**Collected data entries**:
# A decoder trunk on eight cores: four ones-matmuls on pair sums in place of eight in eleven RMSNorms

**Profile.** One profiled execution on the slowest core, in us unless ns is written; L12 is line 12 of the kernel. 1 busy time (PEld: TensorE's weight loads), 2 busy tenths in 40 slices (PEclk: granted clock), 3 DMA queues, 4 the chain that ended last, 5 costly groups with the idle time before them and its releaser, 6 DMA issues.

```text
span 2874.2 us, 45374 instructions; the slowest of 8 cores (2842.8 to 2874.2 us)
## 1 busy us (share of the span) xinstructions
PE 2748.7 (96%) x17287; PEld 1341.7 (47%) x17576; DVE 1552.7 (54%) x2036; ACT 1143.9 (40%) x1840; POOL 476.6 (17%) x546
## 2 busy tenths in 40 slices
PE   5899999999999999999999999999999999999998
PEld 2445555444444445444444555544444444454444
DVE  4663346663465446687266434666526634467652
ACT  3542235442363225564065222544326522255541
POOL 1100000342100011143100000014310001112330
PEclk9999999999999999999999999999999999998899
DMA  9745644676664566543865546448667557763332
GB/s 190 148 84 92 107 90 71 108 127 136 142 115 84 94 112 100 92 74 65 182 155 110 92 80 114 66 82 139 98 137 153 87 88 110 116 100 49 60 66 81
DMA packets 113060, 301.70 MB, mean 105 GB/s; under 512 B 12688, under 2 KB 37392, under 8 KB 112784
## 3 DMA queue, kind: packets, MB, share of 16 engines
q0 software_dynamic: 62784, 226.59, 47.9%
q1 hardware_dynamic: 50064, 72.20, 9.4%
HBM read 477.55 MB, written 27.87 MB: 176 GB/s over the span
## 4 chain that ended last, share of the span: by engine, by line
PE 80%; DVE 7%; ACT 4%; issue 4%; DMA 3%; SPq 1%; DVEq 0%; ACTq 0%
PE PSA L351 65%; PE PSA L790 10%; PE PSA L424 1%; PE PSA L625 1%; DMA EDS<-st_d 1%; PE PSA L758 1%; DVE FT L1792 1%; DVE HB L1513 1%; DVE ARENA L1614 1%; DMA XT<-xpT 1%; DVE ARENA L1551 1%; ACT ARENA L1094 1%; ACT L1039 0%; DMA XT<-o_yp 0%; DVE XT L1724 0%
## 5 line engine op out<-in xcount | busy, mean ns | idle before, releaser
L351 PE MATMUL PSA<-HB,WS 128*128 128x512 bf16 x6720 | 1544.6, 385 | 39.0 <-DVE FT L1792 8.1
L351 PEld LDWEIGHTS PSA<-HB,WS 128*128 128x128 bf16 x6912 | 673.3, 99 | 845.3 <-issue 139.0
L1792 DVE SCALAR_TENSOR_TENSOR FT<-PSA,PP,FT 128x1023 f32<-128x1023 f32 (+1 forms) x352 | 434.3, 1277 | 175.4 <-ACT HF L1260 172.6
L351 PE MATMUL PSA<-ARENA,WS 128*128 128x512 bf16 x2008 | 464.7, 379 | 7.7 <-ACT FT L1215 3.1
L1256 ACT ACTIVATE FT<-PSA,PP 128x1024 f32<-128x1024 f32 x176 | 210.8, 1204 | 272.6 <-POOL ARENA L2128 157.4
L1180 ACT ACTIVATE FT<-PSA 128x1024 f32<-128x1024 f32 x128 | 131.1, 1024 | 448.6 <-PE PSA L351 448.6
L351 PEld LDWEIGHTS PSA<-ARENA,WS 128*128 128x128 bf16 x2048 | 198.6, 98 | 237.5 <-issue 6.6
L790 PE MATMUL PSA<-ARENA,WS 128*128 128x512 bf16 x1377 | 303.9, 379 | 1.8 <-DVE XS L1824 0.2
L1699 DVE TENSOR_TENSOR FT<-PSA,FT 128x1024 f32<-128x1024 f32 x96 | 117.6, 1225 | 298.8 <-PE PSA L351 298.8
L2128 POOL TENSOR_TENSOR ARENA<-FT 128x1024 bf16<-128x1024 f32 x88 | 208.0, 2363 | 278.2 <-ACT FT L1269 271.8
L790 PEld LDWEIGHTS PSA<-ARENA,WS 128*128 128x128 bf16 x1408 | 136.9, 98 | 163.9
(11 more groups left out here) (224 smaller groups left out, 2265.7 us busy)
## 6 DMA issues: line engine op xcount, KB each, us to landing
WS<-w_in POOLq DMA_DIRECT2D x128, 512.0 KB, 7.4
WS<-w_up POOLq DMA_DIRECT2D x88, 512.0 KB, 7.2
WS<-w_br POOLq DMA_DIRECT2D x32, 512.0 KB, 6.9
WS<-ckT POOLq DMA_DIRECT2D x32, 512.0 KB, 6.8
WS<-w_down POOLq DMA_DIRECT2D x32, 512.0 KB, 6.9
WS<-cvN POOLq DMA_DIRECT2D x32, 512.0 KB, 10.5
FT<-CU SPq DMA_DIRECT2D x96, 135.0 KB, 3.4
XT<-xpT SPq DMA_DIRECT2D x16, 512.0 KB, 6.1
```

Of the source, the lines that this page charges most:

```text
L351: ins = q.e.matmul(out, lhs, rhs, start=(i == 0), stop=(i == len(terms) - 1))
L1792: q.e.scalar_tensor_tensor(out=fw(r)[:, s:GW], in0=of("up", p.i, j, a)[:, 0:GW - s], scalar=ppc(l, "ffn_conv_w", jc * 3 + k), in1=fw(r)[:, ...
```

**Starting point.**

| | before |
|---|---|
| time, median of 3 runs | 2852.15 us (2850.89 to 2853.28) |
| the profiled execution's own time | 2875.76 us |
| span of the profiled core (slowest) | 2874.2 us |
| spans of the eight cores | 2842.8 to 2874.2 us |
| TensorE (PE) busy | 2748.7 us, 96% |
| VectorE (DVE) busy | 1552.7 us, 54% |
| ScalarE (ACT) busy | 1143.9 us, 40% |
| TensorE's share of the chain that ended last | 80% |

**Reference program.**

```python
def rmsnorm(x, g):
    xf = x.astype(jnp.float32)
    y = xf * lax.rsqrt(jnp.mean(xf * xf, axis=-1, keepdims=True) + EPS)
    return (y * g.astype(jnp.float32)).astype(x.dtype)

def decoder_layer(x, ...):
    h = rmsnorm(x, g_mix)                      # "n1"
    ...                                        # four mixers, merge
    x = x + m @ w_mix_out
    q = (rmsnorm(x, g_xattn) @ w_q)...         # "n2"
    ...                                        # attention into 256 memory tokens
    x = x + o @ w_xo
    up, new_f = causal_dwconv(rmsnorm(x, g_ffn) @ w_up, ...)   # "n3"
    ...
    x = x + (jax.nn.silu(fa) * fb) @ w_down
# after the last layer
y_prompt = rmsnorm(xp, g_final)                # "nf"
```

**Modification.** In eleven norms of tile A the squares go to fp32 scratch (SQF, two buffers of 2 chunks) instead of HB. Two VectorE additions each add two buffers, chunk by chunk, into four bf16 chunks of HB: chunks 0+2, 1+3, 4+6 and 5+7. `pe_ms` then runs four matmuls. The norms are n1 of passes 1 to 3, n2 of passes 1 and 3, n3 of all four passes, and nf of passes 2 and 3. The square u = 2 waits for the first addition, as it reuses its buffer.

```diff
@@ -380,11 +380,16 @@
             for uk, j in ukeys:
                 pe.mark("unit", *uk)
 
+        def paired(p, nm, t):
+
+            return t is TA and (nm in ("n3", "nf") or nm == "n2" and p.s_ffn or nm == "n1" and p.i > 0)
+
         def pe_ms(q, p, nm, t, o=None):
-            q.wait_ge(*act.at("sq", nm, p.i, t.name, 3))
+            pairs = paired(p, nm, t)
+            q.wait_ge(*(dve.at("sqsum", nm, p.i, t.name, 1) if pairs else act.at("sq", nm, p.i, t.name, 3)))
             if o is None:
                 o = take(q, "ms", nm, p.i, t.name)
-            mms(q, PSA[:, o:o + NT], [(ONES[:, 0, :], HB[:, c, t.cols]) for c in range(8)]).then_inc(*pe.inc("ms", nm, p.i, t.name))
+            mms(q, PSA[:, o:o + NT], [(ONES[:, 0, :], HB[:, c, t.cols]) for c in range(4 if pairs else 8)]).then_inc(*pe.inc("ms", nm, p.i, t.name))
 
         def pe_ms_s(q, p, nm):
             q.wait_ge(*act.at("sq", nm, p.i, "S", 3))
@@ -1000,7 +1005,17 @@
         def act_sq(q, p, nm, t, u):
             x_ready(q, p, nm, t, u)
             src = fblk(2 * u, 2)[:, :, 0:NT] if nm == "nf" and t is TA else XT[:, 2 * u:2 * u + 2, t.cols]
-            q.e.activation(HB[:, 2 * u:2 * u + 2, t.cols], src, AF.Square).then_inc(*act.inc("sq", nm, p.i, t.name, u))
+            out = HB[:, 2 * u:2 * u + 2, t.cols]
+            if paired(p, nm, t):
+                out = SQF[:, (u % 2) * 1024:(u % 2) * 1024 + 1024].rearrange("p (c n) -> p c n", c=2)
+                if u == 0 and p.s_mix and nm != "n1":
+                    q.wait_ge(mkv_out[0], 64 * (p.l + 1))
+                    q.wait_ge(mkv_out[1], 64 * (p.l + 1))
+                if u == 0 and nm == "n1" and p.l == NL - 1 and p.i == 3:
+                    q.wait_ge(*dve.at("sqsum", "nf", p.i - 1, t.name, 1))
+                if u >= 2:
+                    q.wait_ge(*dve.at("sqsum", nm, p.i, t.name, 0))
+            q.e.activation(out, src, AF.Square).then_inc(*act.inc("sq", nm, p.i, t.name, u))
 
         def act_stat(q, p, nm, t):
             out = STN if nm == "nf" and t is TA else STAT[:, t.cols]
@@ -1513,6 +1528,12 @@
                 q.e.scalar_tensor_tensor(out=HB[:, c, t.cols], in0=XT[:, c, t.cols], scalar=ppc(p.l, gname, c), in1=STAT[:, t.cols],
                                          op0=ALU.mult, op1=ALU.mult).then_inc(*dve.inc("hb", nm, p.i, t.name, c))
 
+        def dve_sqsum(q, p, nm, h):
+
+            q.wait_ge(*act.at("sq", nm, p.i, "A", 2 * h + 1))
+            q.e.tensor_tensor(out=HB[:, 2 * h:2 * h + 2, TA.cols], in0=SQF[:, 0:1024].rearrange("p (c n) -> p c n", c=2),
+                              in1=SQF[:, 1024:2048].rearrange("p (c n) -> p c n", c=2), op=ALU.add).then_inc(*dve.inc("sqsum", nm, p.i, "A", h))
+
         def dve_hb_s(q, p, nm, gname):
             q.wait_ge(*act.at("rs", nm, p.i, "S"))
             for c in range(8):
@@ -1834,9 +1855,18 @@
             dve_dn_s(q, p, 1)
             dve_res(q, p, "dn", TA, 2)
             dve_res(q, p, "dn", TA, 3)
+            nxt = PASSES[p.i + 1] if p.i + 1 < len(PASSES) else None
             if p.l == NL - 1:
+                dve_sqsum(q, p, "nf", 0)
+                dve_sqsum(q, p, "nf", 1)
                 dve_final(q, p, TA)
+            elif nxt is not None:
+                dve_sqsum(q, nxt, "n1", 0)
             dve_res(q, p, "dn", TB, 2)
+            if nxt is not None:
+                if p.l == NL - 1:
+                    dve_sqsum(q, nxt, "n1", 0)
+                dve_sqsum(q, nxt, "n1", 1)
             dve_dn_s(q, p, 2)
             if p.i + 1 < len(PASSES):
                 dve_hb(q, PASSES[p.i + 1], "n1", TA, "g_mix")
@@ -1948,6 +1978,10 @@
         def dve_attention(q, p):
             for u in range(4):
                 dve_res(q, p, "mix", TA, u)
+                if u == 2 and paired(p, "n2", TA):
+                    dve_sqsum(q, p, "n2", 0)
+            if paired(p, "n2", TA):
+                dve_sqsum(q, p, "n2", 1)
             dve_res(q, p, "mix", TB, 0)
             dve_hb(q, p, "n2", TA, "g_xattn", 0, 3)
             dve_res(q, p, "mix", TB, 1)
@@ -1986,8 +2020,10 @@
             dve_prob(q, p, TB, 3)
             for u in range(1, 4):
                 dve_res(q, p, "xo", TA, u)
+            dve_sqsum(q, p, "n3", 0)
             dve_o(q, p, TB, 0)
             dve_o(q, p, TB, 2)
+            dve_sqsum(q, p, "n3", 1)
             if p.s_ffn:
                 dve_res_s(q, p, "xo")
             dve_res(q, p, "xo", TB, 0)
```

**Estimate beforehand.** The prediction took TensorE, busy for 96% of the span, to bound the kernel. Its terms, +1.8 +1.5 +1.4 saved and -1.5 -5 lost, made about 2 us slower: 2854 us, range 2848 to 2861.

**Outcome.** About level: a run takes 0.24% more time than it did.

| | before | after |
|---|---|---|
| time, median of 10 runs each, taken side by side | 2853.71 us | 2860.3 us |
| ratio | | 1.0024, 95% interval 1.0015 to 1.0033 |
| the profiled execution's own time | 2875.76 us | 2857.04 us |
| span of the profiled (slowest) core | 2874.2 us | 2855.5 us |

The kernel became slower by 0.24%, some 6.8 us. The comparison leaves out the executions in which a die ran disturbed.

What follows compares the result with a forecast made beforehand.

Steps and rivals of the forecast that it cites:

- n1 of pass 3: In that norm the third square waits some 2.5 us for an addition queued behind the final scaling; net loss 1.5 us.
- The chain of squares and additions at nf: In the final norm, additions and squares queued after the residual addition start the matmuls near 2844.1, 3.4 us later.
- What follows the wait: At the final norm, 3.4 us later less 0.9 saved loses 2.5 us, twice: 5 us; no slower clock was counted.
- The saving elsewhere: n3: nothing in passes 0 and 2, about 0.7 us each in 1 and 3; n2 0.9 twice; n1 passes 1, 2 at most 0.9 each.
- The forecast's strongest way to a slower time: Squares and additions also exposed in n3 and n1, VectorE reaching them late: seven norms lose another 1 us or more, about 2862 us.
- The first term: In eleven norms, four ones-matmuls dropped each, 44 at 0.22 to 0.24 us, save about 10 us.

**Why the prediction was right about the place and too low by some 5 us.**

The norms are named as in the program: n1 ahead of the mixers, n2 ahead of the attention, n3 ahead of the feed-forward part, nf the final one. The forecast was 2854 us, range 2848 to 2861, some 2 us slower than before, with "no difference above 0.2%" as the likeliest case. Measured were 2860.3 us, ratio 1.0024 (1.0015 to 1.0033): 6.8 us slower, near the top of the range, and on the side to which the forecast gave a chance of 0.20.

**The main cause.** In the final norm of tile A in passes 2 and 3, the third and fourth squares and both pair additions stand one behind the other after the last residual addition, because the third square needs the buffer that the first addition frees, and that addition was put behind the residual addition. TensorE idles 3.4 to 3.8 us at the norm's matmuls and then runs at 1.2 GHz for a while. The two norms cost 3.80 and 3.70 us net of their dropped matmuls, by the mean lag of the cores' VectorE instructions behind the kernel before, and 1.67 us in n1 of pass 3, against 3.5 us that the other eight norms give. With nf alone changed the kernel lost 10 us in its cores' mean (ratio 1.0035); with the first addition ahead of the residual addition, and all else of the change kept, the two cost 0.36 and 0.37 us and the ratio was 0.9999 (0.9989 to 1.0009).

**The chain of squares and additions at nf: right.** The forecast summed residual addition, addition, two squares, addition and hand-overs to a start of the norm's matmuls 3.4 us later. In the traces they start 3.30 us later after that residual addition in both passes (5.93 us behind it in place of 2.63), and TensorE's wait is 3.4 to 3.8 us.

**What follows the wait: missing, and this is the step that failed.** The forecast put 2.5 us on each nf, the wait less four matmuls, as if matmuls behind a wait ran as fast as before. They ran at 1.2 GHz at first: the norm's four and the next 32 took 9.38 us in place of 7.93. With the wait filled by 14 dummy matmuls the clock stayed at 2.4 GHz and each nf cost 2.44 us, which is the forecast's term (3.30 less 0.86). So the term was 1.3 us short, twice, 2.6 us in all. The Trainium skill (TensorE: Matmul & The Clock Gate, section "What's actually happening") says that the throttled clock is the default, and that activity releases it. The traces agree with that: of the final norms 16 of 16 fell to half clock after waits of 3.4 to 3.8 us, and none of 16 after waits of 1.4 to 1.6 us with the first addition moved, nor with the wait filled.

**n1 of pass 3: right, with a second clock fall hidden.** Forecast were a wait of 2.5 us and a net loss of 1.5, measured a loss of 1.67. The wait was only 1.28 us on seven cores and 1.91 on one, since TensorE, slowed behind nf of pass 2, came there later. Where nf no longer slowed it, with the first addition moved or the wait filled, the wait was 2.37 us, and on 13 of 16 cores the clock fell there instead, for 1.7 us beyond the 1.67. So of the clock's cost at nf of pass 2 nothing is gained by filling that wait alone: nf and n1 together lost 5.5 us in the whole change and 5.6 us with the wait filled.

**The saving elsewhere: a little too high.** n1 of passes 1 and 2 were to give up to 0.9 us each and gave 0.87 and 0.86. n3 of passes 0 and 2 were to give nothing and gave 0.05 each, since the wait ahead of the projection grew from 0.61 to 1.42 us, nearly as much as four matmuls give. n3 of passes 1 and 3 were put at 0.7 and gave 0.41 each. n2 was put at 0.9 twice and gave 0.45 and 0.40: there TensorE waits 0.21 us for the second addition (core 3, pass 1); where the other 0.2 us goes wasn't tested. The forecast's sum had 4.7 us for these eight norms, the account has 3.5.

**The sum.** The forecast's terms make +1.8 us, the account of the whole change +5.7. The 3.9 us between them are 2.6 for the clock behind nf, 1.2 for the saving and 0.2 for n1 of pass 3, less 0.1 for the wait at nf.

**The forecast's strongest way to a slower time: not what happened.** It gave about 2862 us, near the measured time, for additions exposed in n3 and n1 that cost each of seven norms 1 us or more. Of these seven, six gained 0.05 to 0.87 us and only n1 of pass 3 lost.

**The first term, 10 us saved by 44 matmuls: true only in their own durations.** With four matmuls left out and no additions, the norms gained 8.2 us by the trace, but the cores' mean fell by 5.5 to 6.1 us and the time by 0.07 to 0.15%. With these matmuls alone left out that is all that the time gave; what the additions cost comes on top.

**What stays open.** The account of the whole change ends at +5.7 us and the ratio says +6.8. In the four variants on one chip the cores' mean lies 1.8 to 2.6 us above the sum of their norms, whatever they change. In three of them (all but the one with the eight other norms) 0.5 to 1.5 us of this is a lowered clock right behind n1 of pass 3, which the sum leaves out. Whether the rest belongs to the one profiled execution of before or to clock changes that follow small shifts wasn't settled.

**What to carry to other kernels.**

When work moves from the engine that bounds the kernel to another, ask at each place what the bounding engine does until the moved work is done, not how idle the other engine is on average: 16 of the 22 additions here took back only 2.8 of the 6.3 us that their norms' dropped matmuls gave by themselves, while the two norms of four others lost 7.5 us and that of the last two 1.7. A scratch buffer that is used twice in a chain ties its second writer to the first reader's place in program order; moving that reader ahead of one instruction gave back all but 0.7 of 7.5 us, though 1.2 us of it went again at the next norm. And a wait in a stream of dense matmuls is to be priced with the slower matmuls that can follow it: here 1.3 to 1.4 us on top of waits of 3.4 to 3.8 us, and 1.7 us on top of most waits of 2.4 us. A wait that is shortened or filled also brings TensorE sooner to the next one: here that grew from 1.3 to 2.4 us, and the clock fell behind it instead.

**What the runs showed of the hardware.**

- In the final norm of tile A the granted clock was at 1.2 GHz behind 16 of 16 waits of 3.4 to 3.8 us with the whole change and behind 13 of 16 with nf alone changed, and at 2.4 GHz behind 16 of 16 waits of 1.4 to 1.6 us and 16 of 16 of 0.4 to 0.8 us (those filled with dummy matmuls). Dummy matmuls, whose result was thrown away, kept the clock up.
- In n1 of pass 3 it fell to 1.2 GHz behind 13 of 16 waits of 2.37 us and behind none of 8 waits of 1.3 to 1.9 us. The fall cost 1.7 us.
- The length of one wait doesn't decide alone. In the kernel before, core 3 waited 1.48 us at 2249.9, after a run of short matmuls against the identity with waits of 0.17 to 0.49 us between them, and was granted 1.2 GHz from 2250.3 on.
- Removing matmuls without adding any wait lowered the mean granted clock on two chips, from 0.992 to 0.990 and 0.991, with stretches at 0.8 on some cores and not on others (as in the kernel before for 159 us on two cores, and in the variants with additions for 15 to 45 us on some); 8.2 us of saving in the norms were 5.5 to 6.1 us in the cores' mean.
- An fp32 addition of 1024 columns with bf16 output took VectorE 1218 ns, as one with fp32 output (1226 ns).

**DIRECTIONS FOR THIS TASK**:
A single number is the answer here: how many lines above carry the string "left"?

**RESULT FOR THIS EXERCISE**:
2